# Task brief:
Word for word, restate the lines of the material below from its first line through the one containing "import numpy as np". Omit the rest.

# Exercise input:

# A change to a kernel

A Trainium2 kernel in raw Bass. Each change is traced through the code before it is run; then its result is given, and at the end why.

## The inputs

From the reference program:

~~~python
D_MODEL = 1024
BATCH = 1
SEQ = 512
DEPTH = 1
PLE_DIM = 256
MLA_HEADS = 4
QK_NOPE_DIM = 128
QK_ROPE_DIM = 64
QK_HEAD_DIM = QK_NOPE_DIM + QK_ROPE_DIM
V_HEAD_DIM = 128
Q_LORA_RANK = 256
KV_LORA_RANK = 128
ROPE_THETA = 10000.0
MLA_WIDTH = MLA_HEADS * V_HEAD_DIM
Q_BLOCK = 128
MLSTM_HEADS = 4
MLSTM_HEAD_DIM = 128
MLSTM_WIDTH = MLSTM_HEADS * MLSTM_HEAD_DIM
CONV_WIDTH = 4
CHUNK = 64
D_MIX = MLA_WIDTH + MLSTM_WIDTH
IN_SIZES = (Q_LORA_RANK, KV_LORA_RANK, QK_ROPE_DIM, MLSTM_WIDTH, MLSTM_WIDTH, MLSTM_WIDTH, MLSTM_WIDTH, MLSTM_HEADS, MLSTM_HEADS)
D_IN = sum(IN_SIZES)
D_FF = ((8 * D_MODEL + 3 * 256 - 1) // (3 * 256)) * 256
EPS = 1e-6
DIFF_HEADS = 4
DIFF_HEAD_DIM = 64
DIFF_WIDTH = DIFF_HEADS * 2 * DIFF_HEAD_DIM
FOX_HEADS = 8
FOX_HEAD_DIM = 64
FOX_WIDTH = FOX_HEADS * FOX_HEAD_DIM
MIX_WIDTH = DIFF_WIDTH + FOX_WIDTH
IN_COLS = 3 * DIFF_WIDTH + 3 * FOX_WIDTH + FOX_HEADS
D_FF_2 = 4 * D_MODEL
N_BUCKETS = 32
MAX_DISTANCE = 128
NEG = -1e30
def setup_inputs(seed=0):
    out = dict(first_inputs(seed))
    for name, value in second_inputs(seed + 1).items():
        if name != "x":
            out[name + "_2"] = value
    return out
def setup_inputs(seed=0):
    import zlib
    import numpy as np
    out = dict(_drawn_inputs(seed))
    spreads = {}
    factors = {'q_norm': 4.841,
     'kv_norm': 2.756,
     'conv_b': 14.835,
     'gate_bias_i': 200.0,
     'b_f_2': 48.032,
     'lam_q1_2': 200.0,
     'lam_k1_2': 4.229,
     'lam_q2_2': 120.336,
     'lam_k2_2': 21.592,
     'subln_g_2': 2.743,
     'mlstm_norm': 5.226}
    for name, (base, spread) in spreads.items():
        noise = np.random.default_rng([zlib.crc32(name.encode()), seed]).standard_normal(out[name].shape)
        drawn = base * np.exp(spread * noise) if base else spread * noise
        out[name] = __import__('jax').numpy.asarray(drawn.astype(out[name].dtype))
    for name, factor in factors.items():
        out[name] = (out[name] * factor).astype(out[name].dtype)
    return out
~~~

# Completed exercise:
# A change to a kernel

A Trainium2 kernel in raw Bass. Each change is traced through the code before it is run; then its result is given, and at the end why.

## The inputs

From the reference program:

~~~python
D_MODEL = 1024
BATCH = 1
SEQ = 512
DEPTH = 1
PLE_DIM = 256
MLA_HEADS = 4
QK_NOPE_DIM = 128
QK_ROPE_DIM = 64
QK_HEAD_DIM = QK_NOPE_DIM + QK_ROPE_DIM
V_HEAD_DIM = 128
Q_LORA_RANK = 256
KV_LORA_RANK = 128
ROPE_THETA = 10000.0
MLA_WIDTH = MLA_HEADS * V_HEAD_DIM
Q_BLOCK = 128
MLSTM_HEADS = 4
MLSTM_HEAD_DIM = 128
MLSTM_WIDTH = MLSTM_HEADS * MLSTM_HEAD_DIM
CONV_WIDTH = 4
CHUNK = 64
D_MIX = MLA_WIDTH + MLSTM_WIDTH
IN_SIZES = (Q_LORA_RANK, KV_LORA_RANK, QK_ROPE_DIM, MLSTM_WIDTH, MLSTM_WIDTH, MLSTM_WIDTH, MLSTM_WIDTH, MLSTM_HEADS, MLSTM_HEADS)
D_IN = sum(IN_SIZES)
D_FF = ((8 * D_MODEL + 3 * 256 - 1) // (3 * 256)) * 256
EPS = 1e-6
DIFF_HEADS = 4
DIFF_HEAD_DIM = 64
DIFF_WIDTH = DIFF_HEADS * 2 * DIFF_HEAD_DIM
FOX_HEADS = 8
FOX_HEAD_DIM = 64
FOX_WIDTH = FOX_HEADS * FOX_HEAD_DIM
MIX_WIDTH = DIFF_WIDTH + FOX_WIDTH
IN_COLS = 3 * DIFF_WIDTH + 3 * FOX_WIDTH + FOX_HEADS
D_FF_2 = 4 * D_MODEL
N_BUCKETS = 32
MAX_DISTANCE = 128
NEG = -1e30
def setup_inputs(seed=0):
    out = dict(first_inputs(seed))
    for name, value in second_inputs(seed + 1).items():
        if name != "x":
            out[name + "_2"] = value
    return out
def setup_inputs(seed=0):
    import zlib
    import numpy as np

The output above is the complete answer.